In the records below, find the line that contains "whi 9, wlo 9." and the line that contains "of the products.", then retype exactly those two lines and every line between them.
BEGIN Data to process
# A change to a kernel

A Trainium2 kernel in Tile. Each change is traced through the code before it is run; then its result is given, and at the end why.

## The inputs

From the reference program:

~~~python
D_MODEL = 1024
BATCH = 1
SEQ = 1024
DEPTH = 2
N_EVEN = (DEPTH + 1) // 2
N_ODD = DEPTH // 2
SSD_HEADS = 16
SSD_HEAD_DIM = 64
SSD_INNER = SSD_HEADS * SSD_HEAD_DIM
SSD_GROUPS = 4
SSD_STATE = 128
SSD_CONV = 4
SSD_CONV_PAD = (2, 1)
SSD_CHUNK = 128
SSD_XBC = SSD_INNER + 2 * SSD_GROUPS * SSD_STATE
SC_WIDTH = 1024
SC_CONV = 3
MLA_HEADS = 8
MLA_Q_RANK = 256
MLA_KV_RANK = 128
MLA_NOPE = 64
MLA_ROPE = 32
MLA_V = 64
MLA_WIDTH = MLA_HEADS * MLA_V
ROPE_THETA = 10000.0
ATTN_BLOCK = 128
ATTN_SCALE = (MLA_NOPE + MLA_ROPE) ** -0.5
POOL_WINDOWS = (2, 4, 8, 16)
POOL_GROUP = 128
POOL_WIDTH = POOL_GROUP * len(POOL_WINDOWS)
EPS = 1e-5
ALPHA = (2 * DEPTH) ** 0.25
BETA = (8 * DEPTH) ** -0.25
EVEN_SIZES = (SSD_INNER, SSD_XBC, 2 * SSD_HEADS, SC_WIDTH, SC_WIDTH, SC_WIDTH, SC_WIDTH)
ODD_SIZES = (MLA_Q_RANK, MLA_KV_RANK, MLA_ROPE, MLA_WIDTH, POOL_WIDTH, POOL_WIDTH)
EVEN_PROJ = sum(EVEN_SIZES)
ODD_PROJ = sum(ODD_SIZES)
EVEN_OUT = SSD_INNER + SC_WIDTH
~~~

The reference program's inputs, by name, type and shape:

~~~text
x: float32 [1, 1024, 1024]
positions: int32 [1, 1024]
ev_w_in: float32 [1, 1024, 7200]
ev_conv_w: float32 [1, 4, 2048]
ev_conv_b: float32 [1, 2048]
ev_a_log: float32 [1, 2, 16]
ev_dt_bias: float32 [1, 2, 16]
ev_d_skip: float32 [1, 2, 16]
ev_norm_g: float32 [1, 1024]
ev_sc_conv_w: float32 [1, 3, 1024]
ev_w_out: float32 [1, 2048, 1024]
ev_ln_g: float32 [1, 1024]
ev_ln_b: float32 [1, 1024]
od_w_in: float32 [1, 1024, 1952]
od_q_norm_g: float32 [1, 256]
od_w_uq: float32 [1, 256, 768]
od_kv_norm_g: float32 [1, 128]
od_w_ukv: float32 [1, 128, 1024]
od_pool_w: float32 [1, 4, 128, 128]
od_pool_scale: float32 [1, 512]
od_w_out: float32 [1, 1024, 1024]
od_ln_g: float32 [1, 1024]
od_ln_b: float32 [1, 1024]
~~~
END Data to process
BEGIN Data to process
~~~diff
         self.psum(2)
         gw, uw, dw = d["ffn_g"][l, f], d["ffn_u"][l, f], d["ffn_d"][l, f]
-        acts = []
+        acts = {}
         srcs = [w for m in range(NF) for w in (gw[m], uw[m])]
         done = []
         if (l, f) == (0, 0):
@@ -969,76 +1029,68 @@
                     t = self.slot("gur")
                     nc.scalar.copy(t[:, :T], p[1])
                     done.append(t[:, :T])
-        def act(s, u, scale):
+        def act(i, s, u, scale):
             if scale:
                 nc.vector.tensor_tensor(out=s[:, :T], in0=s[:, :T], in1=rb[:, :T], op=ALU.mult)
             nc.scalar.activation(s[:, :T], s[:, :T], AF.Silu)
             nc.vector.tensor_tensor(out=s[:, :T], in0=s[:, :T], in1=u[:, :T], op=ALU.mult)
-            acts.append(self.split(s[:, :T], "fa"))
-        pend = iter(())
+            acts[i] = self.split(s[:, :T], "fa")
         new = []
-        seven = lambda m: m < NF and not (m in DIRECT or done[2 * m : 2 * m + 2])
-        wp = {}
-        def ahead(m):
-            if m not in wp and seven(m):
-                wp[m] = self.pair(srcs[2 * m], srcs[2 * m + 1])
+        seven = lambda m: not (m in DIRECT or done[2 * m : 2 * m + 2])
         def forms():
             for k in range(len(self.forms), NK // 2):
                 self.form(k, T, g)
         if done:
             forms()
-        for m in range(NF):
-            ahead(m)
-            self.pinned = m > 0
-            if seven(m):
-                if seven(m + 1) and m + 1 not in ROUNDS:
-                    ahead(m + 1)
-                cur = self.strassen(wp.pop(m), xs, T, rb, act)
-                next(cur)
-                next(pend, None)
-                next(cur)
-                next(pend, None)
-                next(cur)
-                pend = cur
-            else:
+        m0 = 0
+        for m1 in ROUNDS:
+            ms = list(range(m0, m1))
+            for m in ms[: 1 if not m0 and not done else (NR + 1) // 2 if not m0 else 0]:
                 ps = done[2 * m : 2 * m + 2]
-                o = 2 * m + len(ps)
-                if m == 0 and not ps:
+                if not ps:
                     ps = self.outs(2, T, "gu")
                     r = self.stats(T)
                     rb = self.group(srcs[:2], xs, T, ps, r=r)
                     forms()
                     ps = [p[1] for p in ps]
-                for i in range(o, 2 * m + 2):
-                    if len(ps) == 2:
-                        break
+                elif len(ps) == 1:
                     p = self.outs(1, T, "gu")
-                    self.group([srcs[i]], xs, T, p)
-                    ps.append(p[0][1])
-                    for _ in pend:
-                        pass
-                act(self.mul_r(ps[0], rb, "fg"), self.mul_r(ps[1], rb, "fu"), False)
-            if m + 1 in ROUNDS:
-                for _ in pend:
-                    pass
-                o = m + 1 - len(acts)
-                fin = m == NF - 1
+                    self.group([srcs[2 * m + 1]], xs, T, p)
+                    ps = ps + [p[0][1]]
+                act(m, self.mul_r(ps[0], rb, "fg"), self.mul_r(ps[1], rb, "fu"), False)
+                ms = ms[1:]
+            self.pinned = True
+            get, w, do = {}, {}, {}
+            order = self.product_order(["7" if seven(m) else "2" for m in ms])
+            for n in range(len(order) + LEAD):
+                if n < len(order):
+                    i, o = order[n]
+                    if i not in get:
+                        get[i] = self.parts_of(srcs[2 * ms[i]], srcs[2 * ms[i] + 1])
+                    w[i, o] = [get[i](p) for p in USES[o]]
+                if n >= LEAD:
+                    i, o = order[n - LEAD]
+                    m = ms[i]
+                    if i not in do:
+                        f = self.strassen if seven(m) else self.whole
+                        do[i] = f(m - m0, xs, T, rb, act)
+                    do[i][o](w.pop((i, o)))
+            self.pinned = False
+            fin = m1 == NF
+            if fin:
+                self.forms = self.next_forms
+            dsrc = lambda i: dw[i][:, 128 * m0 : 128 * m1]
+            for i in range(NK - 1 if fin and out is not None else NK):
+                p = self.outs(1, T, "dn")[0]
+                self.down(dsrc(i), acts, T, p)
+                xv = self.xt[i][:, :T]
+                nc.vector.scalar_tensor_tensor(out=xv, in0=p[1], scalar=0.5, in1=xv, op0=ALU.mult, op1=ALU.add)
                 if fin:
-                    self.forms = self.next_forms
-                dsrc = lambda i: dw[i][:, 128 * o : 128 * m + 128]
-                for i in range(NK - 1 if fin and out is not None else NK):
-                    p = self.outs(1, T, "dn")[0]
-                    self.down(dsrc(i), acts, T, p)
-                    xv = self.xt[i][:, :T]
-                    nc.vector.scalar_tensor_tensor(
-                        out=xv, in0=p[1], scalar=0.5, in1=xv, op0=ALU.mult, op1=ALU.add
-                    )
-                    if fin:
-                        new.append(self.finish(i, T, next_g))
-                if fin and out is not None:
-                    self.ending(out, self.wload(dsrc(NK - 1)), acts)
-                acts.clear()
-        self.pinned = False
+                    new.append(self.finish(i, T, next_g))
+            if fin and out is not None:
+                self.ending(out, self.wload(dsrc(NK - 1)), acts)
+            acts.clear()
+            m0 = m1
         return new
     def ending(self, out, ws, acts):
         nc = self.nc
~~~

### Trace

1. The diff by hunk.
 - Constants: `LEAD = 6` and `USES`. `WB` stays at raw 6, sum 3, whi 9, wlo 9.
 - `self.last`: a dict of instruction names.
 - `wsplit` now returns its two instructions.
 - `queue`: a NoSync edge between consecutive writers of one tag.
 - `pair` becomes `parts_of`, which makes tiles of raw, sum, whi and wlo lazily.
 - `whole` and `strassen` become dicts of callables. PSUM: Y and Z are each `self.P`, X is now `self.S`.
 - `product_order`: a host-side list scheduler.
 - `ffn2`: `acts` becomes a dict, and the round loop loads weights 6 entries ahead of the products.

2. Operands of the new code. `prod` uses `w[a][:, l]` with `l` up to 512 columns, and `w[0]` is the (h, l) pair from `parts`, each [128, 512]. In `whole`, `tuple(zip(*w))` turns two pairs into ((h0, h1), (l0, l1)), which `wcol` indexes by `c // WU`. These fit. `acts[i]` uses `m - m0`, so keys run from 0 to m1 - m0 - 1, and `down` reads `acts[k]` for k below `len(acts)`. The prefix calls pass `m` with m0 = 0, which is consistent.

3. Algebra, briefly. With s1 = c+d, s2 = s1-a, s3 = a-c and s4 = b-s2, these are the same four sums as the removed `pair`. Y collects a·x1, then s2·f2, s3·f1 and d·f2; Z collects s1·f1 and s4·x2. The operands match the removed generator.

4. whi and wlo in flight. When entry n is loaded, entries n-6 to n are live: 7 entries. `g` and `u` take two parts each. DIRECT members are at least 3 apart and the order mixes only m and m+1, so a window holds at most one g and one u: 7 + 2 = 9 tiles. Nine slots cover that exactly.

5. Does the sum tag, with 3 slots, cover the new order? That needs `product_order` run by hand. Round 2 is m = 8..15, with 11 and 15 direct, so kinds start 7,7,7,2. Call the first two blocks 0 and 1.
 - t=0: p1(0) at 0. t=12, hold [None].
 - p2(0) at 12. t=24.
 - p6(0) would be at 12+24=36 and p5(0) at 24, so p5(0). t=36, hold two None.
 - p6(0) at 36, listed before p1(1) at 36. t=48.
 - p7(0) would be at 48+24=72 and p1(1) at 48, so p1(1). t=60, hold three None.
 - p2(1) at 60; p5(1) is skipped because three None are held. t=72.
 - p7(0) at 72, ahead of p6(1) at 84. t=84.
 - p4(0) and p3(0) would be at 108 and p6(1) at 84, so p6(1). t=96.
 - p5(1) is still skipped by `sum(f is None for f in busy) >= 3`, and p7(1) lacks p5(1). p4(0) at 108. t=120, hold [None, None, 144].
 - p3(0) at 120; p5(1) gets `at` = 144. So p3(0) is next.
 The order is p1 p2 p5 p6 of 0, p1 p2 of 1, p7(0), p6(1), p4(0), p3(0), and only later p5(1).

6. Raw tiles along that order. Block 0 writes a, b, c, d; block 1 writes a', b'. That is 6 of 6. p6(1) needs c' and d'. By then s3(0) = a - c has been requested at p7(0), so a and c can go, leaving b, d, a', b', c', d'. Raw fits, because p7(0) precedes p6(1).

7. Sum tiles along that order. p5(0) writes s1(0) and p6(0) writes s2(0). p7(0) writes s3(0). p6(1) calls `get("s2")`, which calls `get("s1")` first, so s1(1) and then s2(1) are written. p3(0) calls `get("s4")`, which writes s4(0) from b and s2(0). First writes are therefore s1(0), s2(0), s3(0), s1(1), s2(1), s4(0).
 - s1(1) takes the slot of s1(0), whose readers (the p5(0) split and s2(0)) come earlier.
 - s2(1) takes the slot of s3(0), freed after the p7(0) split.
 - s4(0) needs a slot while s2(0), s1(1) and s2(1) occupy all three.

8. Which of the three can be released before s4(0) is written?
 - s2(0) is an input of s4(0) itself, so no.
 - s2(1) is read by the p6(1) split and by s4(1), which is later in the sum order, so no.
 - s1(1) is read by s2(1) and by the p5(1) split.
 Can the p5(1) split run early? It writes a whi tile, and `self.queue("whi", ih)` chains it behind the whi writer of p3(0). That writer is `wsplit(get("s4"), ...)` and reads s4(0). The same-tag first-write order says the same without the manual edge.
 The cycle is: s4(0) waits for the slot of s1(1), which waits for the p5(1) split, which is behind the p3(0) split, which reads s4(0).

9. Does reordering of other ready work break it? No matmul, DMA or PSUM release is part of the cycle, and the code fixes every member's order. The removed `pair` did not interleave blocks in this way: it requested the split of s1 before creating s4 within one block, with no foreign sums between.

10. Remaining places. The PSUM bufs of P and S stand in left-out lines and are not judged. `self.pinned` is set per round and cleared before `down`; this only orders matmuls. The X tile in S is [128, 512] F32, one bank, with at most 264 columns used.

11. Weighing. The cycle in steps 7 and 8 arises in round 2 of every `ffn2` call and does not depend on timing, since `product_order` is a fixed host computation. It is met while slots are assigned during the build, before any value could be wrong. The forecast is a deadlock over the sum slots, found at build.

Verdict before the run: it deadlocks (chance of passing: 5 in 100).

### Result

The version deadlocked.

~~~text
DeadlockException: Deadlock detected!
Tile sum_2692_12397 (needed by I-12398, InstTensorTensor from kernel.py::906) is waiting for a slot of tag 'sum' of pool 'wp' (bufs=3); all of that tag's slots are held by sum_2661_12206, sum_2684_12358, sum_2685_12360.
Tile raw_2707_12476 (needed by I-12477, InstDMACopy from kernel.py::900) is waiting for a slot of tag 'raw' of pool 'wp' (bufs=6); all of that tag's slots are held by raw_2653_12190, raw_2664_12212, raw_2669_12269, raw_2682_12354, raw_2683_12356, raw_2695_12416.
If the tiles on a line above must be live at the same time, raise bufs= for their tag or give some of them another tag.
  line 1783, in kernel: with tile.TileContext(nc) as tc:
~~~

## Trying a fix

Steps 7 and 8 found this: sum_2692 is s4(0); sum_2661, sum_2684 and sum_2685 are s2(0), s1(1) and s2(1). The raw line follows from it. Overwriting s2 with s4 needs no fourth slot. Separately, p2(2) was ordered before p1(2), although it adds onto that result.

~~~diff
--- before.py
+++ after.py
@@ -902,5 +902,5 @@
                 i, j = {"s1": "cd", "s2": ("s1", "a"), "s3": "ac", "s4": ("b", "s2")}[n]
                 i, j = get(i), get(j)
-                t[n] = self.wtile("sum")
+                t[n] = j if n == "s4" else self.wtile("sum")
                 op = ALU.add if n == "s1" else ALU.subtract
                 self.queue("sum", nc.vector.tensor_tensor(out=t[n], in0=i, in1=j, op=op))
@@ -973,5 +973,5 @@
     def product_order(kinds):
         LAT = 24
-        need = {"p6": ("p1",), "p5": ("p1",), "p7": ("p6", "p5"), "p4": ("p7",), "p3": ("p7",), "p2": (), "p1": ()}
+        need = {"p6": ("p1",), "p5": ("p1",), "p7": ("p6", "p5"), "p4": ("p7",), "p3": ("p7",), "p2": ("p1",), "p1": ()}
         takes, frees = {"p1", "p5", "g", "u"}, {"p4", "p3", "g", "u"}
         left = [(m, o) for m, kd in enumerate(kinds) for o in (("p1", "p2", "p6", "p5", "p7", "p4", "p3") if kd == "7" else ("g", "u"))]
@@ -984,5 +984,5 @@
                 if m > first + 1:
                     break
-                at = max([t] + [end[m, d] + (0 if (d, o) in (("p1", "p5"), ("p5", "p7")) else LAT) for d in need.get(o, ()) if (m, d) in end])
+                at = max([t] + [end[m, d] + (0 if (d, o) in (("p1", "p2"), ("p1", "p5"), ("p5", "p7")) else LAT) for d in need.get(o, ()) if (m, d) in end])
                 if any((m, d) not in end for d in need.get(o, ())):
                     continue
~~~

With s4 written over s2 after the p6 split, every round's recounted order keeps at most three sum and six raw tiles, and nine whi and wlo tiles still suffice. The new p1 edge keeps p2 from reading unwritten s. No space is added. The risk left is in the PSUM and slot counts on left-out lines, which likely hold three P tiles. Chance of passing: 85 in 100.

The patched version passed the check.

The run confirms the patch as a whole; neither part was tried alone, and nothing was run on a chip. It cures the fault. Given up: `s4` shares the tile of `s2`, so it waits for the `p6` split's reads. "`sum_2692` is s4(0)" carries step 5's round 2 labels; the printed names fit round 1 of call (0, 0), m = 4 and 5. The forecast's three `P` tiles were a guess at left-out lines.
END Data to process
Exercise response
 - Constants: `LEAD = 6` and `USES`. `WB` stays at raw 6, sum 3, whi 9, wlo 9.
 - `self.last`: a dict of instruction names.
 - `wsplit` now returns its two instructions.
 - `queue`: a NoSync edge between consecutive writers of one tag.
 - `pair` becomes `parts_of`, which makes tiles of raw, sum, whi and wlo lazily.
 - `whole` and `strassen` become dicts of callables. PSUM: Y and Z are each `self.P`, X is now `self.S`.
 - `product_order`: a host-side list scheduler.
 - `ffn2`: `acts` becomes a dict, and the round loop loads weights 6 entries ahead of the products.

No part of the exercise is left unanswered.